[Data extracted from a collection]
━━━━━━━━━━━━━━━━━━━━━━━━━━━━━━
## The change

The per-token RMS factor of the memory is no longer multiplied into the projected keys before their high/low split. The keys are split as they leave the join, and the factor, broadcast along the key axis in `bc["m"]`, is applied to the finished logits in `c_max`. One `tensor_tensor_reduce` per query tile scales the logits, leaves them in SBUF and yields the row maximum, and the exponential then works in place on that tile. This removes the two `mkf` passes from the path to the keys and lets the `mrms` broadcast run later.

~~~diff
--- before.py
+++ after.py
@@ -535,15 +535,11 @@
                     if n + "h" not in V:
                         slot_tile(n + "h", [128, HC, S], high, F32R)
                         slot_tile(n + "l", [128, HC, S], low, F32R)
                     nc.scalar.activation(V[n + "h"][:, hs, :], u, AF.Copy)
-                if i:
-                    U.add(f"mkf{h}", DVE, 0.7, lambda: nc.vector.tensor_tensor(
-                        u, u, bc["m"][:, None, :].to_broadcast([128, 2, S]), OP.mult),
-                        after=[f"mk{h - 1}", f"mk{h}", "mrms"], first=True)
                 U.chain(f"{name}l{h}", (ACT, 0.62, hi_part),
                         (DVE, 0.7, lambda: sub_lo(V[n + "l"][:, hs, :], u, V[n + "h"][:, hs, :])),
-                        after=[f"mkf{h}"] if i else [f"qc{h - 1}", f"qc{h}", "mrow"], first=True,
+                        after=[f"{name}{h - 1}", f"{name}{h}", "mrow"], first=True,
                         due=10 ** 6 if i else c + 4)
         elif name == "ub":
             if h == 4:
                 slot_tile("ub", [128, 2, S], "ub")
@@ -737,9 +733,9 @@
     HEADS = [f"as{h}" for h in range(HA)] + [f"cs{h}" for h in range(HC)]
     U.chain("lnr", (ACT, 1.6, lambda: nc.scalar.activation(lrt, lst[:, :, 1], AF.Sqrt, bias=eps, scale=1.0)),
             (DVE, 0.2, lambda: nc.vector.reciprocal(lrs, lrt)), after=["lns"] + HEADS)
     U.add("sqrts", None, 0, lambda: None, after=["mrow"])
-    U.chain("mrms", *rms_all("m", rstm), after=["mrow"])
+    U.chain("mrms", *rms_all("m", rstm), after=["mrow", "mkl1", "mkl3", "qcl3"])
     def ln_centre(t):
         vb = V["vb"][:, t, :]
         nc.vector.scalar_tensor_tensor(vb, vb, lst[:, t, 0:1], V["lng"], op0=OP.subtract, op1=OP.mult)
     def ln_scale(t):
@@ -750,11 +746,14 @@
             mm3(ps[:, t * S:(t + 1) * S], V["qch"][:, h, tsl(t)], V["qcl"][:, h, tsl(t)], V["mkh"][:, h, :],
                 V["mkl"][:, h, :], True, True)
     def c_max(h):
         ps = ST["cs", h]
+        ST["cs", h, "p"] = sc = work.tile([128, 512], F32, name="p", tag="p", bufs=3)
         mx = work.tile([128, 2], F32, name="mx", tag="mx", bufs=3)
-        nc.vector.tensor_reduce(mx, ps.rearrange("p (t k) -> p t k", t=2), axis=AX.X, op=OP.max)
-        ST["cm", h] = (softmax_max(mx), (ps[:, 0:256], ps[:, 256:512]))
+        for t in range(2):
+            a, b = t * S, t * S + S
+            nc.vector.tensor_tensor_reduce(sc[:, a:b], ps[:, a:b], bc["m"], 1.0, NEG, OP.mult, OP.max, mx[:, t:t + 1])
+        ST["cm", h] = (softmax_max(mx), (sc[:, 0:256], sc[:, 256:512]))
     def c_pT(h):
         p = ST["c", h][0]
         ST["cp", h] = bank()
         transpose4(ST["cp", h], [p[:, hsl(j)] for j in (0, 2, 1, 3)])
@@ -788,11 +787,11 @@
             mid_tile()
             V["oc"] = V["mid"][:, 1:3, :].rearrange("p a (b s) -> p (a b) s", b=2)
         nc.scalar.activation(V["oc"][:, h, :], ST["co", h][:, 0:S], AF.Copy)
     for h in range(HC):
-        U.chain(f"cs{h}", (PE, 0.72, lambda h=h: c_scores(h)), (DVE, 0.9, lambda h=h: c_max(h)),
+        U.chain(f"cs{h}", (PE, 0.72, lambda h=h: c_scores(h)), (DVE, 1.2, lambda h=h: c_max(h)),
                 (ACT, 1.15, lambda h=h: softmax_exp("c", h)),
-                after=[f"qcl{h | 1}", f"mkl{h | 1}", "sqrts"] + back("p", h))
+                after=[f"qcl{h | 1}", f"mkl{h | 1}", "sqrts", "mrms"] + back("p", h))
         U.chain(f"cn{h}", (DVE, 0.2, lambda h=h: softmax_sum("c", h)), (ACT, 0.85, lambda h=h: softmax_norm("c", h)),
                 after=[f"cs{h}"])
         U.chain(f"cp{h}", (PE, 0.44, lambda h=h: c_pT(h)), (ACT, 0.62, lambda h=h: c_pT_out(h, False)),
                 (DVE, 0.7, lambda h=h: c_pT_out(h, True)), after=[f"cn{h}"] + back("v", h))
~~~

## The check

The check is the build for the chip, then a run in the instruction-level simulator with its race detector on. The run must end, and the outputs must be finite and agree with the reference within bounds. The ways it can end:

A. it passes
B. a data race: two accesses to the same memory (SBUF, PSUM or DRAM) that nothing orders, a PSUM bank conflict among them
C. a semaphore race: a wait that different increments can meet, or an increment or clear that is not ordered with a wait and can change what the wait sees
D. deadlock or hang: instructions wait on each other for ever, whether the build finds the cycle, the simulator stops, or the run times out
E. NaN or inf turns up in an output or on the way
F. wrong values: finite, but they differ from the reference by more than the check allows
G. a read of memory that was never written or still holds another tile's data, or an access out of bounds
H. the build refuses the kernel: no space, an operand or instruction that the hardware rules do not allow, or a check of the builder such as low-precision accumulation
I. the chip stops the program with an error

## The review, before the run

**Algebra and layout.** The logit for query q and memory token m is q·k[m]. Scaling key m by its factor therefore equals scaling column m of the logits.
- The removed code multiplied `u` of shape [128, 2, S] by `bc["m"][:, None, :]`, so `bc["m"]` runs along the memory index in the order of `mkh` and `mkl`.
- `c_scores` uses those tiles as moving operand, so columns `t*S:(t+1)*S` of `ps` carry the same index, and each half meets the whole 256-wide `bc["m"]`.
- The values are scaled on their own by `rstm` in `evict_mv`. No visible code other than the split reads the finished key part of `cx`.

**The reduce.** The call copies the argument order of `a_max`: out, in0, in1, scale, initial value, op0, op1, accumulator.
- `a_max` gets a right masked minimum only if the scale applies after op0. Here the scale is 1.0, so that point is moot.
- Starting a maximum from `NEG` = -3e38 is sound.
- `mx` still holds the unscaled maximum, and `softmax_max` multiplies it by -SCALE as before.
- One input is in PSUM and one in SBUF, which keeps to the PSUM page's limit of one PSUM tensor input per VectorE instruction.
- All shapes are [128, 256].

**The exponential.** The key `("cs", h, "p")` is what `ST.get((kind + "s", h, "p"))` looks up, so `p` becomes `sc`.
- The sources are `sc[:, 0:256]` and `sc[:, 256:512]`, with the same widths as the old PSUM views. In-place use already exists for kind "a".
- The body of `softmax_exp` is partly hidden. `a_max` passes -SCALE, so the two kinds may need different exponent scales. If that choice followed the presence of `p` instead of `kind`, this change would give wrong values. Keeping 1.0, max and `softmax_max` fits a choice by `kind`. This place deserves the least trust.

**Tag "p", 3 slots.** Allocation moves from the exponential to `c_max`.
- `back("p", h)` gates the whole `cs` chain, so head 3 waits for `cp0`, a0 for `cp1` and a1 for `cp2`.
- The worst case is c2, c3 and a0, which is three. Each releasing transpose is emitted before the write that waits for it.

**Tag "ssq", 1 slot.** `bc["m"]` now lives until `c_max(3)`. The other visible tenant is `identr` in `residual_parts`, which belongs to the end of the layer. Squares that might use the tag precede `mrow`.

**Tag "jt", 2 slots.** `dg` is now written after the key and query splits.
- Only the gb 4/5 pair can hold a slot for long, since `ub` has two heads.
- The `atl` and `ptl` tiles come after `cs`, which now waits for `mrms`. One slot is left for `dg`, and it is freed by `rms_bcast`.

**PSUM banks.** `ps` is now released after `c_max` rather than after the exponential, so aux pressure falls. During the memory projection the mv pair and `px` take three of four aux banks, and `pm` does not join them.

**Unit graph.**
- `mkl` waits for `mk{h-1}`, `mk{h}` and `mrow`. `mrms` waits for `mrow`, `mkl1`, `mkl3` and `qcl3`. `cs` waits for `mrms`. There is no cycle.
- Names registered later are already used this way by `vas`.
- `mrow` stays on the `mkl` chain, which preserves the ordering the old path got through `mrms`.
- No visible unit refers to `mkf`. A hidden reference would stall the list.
━━━━━━━━━━━━━━━━━━━━━━━━━━━━━━
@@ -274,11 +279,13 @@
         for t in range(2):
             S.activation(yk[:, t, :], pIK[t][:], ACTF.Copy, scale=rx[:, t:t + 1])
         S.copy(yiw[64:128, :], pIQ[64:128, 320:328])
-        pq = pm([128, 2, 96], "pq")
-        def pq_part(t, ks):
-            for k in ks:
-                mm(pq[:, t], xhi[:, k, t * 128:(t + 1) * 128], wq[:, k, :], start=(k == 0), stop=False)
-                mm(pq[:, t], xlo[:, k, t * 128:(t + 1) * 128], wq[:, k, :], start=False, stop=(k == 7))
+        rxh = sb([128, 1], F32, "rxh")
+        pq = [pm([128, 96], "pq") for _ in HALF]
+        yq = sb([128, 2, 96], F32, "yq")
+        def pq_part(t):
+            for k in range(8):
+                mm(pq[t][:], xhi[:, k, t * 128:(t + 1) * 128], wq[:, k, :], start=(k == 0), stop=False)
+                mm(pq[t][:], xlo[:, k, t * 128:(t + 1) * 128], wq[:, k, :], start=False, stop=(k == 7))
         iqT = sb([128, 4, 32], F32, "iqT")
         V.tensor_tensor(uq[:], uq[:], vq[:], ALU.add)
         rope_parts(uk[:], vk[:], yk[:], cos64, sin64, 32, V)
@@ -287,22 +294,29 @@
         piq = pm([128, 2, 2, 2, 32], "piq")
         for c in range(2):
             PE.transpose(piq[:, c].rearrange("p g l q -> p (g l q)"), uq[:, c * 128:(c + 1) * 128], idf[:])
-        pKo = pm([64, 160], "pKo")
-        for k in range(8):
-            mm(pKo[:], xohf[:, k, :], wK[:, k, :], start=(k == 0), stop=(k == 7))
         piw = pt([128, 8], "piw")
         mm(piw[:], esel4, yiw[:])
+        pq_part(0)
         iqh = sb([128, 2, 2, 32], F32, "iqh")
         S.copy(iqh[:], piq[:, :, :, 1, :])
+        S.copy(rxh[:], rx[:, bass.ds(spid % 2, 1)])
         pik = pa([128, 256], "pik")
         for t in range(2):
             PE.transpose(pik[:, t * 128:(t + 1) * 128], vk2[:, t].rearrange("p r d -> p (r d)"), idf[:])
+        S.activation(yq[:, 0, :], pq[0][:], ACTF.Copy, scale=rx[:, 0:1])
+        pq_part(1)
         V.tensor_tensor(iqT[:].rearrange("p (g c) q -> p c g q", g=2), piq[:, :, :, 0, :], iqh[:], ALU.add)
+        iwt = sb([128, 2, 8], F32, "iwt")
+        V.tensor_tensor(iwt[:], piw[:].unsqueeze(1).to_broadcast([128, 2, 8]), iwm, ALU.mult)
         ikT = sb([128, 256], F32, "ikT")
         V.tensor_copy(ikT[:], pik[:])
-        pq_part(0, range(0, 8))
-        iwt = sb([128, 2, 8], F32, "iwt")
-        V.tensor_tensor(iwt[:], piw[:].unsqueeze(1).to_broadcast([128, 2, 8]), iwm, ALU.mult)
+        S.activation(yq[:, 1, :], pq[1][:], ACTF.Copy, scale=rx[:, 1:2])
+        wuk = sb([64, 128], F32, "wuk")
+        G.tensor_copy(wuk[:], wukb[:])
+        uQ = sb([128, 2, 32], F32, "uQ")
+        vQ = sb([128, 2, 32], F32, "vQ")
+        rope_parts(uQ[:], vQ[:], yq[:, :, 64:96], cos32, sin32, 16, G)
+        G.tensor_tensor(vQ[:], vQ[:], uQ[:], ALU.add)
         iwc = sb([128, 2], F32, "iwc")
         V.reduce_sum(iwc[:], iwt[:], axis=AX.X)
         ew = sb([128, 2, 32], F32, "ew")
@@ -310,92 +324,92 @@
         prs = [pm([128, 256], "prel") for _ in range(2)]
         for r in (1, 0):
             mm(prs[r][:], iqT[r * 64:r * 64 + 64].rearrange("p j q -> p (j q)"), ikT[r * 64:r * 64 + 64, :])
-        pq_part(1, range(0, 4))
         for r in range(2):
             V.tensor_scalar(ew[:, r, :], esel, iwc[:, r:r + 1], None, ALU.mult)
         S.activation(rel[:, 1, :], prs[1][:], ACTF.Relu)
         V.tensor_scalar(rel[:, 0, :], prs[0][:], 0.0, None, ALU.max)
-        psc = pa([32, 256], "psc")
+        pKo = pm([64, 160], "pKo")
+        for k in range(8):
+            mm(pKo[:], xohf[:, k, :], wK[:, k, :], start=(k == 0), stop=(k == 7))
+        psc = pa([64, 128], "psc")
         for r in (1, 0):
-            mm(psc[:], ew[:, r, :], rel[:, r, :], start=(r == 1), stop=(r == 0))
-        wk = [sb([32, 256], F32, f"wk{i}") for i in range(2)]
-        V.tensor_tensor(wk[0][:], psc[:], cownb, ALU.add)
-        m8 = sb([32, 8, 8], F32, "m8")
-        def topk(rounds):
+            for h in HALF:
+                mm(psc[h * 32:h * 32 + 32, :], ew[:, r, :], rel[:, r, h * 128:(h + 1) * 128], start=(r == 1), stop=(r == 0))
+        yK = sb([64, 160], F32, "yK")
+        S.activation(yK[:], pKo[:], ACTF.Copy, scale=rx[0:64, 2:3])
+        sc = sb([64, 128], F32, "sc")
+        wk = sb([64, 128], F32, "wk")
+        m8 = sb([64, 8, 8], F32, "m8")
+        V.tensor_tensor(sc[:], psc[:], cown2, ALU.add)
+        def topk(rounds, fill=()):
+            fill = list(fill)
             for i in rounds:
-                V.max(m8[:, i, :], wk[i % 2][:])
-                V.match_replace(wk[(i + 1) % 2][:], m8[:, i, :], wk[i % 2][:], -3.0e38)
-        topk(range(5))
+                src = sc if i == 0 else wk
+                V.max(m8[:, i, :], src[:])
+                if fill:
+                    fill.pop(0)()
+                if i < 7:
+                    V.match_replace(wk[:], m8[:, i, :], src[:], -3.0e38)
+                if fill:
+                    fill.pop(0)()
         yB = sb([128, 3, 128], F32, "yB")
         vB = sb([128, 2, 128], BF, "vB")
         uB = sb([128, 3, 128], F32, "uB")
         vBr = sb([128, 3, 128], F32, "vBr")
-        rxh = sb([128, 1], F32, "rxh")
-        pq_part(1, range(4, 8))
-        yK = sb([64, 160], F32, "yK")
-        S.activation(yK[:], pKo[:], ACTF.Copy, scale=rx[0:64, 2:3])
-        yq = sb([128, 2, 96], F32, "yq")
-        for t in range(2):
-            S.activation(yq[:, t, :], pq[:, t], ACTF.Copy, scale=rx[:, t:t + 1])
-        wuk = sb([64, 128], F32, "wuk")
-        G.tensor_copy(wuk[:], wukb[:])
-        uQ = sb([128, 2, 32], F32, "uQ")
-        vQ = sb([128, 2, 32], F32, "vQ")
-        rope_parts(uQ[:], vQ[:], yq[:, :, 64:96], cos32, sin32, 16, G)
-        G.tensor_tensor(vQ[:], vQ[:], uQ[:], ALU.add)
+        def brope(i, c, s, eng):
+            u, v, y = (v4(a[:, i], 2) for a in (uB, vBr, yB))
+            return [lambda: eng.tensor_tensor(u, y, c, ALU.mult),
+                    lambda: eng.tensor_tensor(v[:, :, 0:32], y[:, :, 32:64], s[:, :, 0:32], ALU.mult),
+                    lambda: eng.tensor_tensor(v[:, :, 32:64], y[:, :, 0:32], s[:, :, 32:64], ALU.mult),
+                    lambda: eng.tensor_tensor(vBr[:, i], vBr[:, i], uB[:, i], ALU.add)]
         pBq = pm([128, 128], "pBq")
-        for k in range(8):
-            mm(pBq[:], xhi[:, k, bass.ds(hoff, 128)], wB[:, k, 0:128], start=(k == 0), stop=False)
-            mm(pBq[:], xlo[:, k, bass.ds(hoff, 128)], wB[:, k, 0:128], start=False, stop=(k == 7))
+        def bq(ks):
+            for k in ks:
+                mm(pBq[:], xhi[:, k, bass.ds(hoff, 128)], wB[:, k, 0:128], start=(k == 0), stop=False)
━━━━━━━━━━━━━━━━━━━━━━━━━━━━━━
TASK TO COMPLETE
Track down every line in the entries that includes the string "None", and copy it.

REPLY
-                        u, u, bc["m"][:, None, :].to_broadcast([128, 2, S]), OP.mult),
     U.add("sqrts", None, 0, lambda: None, after=["mrow"])
- The removed code multiplied `u` of shape [128, 2, S] by `bc["m"][:, None, :]`, so `bc["m"]` runs along the memory index in the order of `mkh` and `mkl`.
             V.tensor_scalar(ew[:, r, :], esel, iwc[:, r:r + 1], None, ALU.mult)
         V.tensor_scalar(rel[:, 0, :], prs[0][:], 0.0, None, ALU.max)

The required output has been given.